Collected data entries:
────────────────────────────────────────

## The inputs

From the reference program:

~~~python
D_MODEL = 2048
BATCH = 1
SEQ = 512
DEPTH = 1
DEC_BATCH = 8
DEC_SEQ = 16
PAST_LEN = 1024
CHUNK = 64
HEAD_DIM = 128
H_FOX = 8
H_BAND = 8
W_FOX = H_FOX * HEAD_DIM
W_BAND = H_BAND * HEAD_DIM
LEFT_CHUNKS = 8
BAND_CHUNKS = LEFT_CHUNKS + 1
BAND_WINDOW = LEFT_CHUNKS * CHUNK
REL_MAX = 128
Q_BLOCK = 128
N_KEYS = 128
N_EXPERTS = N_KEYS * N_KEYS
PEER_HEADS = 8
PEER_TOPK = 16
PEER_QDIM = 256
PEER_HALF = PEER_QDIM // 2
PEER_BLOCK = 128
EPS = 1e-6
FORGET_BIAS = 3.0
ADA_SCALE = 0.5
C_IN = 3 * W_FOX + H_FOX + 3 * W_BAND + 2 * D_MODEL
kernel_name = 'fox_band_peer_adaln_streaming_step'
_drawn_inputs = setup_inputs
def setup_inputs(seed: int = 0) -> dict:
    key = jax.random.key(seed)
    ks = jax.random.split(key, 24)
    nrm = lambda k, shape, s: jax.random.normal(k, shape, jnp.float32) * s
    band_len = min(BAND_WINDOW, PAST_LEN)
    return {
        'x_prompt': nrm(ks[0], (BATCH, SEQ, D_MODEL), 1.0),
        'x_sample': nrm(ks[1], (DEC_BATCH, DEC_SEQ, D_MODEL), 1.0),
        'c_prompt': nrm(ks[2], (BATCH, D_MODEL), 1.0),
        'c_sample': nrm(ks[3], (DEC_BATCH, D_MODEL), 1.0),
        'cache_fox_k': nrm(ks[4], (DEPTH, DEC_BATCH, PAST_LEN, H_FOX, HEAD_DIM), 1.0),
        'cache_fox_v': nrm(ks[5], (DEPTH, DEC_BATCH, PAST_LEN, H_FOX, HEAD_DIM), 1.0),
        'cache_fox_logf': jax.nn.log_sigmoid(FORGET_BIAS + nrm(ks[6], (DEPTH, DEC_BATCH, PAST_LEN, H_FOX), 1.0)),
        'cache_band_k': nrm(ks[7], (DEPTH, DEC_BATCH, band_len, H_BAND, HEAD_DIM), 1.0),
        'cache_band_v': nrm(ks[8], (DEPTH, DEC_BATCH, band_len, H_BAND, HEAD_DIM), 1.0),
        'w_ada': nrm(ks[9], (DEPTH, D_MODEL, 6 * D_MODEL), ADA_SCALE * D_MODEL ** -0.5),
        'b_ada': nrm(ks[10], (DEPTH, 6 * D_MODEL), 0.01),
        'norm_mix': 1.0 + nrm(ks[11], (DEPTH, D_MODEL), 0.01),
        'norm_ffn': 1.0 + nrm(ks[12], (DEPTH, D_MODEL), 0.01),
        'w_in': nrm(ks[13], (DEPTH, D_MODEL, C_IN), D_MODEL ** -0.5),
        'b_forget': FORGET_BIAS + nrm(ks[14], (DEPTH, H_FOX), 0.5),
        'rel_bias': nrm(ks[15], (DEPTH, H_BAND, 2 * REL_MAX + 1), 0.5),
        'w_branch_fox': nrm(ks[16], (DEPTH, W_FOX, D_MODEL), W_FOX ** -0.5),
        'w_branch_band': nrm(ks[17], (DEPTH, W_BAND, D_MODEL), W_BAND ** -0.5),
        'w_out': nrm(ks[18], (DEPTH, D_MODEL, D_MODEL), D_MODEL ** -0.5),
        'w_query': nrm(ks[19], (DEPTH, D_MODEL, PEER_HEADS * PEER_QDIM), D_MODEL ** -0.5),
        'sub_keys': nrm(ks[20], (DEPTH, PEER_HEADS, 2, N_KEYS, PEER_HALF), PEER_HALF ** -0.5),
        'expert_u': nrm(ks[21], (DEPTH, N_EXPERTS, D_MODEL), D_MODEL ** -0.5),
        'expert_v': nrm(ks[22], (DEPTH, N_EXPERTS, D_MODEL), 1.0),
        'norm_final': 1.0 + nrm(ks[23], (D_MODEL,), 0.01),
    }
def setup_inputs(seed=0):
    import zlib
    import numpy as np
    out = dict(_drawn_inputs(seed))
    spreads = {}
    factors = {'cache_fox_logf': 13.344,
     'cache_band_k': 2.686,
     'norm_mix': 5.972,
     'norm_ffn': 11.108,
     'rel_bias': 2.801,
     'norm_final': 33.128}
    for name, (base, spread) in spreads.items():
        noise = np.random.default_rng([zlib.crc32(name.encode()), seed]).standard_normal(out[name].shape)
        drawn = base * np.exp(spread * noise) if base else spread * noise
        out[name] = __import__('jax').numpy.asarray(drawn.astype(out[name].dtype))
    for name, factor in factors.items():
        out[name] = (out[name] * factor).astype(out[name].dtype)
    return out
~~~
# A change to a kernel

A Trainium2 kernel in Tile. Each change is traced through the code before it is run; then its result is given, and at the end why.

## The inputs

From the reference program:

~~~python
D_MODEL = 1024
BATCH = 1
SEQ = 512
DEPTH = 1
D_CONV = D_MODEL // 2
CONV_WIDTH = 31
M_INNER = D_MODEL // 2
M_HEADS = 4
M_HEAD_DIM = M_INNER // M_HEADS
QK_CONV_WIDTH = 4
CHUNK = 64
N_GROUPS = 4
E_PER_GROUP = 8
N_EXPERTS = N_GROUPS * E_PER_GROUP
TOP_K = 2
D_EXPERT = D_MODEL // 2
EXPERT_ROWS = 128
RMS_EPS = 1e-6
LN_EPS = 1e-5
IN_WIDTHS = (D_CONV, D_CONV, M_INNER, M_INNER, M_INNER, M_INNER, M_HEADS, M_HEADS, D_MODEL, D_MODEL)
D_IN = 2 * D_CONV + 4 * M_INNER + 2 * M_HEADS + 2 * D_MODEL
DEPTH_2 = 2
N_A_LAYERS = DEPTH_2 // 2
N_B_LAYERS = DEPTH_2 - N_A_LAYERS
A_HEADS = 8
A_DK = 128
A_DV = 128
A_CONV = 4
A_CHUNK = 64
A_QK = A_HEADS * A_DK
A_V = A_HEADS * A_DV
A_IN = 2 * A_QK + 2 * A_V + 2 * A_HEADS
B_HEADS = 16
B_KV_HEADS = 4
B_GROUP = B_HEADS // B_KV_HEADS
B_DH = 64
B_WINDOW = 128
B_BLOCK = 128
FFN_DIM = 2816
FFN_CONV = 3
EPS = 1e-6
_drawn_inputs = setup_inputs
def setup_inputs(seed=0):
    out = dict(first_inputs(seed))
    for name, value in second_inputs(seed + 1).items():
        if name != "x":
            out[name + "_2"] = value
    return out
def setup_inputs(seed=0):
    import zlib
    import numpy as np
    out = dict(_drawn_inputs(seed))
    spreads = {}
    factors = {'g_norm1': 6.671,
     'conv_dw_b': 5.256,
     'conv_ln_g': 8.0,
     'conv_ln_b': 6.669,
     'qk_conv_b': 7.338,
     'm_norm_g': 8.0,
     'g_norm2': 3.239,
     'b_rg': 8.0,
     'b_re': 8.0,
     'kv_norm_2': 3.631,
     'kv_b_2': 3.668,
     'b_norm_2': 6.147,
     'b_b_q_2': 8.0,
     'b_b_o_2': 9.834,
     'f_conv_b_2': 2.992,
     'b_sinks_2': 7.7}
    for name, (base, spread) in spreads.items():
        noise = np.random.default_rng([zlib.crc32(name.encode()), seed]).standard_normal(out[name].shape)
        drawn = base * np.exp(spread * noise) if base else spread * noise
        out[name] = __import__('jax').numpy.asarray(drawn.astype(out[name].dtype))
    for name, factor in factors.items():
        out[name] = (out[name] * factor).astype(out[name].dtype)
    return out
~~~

────────────────────────────────────────

▸ What you have to do: Take the entries above and transcribe them exactly.

▸ Response to this task:
## The inputs

From the reference program:

~~~python
D_MODEL = 2048
BATCH = 1
SEQ = 512
DEPTH = 1
DEC_BATCH = 8
DEC_SEQ = 16
PAST_LEN = 1024
CHUNK = 64
HEAD_DIM = 128
H_FOX = 8
H_BAND = 8
W_FOX = H_FOX * HEAD_DIM
W_BAND = H_BAND * HEAD_DIM
LEFT_CHUNKS = 8
BAND_CHUNKS = LEFT_CHUNKS + 1
BAND_WINDOW = LEFT_CHUNKS * CHUNK
REL_MAX = 128
Q_BLOCK = 128
N_KEYS = 128
N_EXPERTS = N_KEYS * N_KEYS
PEER_HEADS = 8
PEER_TOPK = 16
PEER_QDIM = 256
PEER_HALF = PEER_QDIM // 2
PEER_BLOCK = 128
EPS = 1e-6
FORGET_BIAS = 3.0
ADA_SCALE = 0.5
C_IN = 3 * W_FOX + H_FOX + 3 * W_BAND + 2 * D_MODEL
kernel_name = 'fox_band_peer_adaln_streaming_step'
_drawn_inputs = setup_inputs
def setup_inputs(seed: int = 0) -> dict:
    key = jax.random.key(seed)
    ks = jax.random.split(key, 24)
    nrm = lambda k, shape, s: jax.random.normal(k, shape, jnp.float32) * s
    band_len = min(BAND_WINDOW, PAST_LEN)
    return {
        'x_prompt': nrm(ks[0], (BATCH, SEQ, D_MODEL), 1.0),
        'x_sample': nrm(ks[1], (DEC_BATCH, DEC_SEQ, D_MODEL), 1.0),
        'c_prompt': nrm(ks[2], (BATCH, D_MODEL), 1.0),
        'c_sample': nrm(ks[3], (DEC_BATCH, D_MODEL), 1.0),
        'cache_fox_k': nrm(ks[4], (DEPTH, DEC_BATCH, PAST_LEN, H_FOX, HEAD_DIM), 1.0),
        'cache_fox_v': nrm(ks[5], (DEPTH, DEC_BATCH, PAST_LEN, H_FOX, HEAD_DIM), 1.0),
        'cache_fox_logf': jax.nn.log_sigmoid(FORGET_BIAS + nrm(ks[6], (DEPTH, DEC_BATCH, PAST_LEN, H_FOX), 1.0)),
        'cache_band_k': nrm(ks[7], (DEPTH, DEC_BATCH, band_len, H_BAND, HEAD_DIM), 1.0),
        'cache_band_v': nrm(ks[8], (DEPTH, DEC_BATCH, band_len, H_BAND, HEAD_DIM), 1.0),
        'w_ada': nrm(ks[9], (DEPTH, D_MODEL, 6 * D_MODEL), ADA_SCALE * D_MODEL ** -0.5),
        'b_ada': nrm(ks[10], (DEPTH, 6 * D_MODEL), 0.01),
        'norm_mix': 1.0 + nrm(ks[11], (DEPTH, D_MODEL), 0.01),
        'norm_ffn': 1.0 + nrm(ks[12], (DEPTH, D_MODEL), 0.01),
        'w_in': nrm(ks[13], (DEPTH, D_MODEL, C_IN), D_MODEL ** -0.5),
        'b_forget': FORGET_BIAS + nrm(ks[14], (DEPTH, H_FOX), 0.5),
        'rel_bias': nrm(ks[15], (DEPTH, H_BAND, 2 * REL_MAX + 1), 0.5),
        'w_branch_fox': nrm(ks[16], (DEPTH, W_FOX, D_MODEL), W_FOX ** -0.5),
        'w_branch_band': nrm(ks[17], (DEPTH, W_BAND, D_MODEL), W_BAND ** -0.5),
        'w_out': nrm(ks[18], (DEPTH, D_MODEL, D_MODEL), D_MODEL ** -0.5),
        'w_query': nrm(ks[19], (DEPTH, D_MODEL, PEER_HEADS * PEER_QDIM), D_MODEL ** -0.5),
        'sub_keys': nrm(ks[20], (DEPTH, PEER_HEADS, 2, N_KEYS, PEER_HALF), PEER_HALF ** -0.5),
        'expert_u': nrm(ks[21], (DEPTH, N_EXPERTS, D_MODEL), D_MODEL ** -0.5),
        'expert_v': nrm(ks[22], (DEPTH, N_EXPERTS, D_MODEL), 1.0),
        'norm_final': 1.0 + nrm(ks[23], (D_MODEL,), 0.01),
    }
def setup_inputs(seed=0):
    import zlib
    import numpy as np
    out = dict(_drawn_inputs(seed))
    spreads = {}
    factors = {'cache_fox_logf': 13.344,
     'cache_band_k': 2.686,
     'norm_mix': 5.972,
     'norm_ffn': 11.108,
     'rel_bias': 2.801,
     'norm_final': 33.128}
    for name, (base, spread) in spreads.items():
        noise = np.random.default_rng([zlib.crc32(name.encode()), seed]).standard_normal(out[name].shape)
        drawn = base * np.exp(spread * noise) if base else spread * noise
        out[name] = __import__('jax').numpy.asarray(drawn.astype(out[name].dtype))
    for name, factor in factors.items():
        out[name] = (out[name] * factor).astype(out[name].dtype)
    return out
~~~
# A change to a kernel

A Trainium2 kernel in Tile. Each change is traced through the code before it is run; then its result is given, and at the end why.

## The inputs

From the reference program:

~~~python
D_MODEL = 1024
BATCH = 1
SEQ = 512
DEPTH = 1
D_CONV = D_MODEL // 2
CONV_WIDTH = 31
M_INNER = D_MODEL // 2
M_HEADS = 4
M_HEAD_DIM = M_INNER // M_HEADS
QK_CONV_WIDTH = 4
CHUNK = 64
N_GROUPS = 4
E_PER_GROUP = 8
N_EXPERTS = N_GROUPS * E_PER_GROUP
TOP_K = 2
D_EXPERT = D_MODEL // 2
EXPERT_ROWS = 128
RMS_EPS = 1e-6
LN_EPS = 1e-5
IN_WIDTHS = (D_CONV, D_CONV, M_INNER, M_INNER, M_INNER, M_INNER, M_HEADS, M_HEADS, D_MODEL, D_MODEL)
D_IN = 2 * D_CONV + 4 * M_INNER + 2 * M_HEADS + 2 * D_MODEL
DEPTH_2 = 2
N_A_LAYERS = DEPTH_2 // 2
N_B_LAYERS = DEPTH_2 - N_A_LAYERS
A_HEADS = 8
A_DK = 128
A_DV = 128
A_CONV = 4
A_CHUNK = 64
A_QK = A_HEADS * A_DK
A_V = A_HEADS * A_DV
A_IN = 2 * A_QK + 2 * A_V + 2 * A_HEADS
B_HEADS = 16
B_KV_HEADS = 4
B_GROUP = B_HEADS // B_KV_HEADS
B_DH = 64
B_WINDOW = 128
B_BLOCK = 128
FFN_DIM = 2816
FFN_CONV = 3
EPS = 1e-6
_drawn_inputs = setup_inputs
def setup_inputs(seed=0):
    out = dict(first_inputs(seed))
    for name, value in second_inputs(seed + 1).items():
        if name != "x":
            out[name + "_2"] = value
    return out
def setup_inputs(seed=0):
    import zlib
    import numpy as np
    out = dict(_drawn_inputs(seed))
    spreads = {}
    factors = {'g_norm1': 6.671,
     'conv_dw_b': 5.256,
     'conv_ln_g': 8.0,
     'conv_ln_b': 6.669,
     'qk_conv_b': 7.338,
     'm_norm_g': 8.0,
     'g_norm2': 3.239,
     'b_rg': 8.0,
     'b_re': 8.0,
     'kv_norm_2': 3.631,
     'kv_b_2': 3.668,
     'b_norm_2': 6.147,
     'b_b_q_2': 8.0,
     'b_b_o_2': 9.834,
     'f_conv_b_2': 2.992,
     'b_sinks_2': 7.7}
    for name, (base, spread) in spreads.items():
        noise = np.random.default_rng([zlib.crc32(name.encode()), seed]).standard_normal(out[name].shape)
        drawn = base * np.exp(spread * noise) if base else spread * noise
        out[name] = __import__('jax').numpy.asarray(drawn.astype(out[name].dtype))
    for name, factor in factors.items():
        out[name] = (out[name] * factor).astype(out[name].dtype)
    return out
~~~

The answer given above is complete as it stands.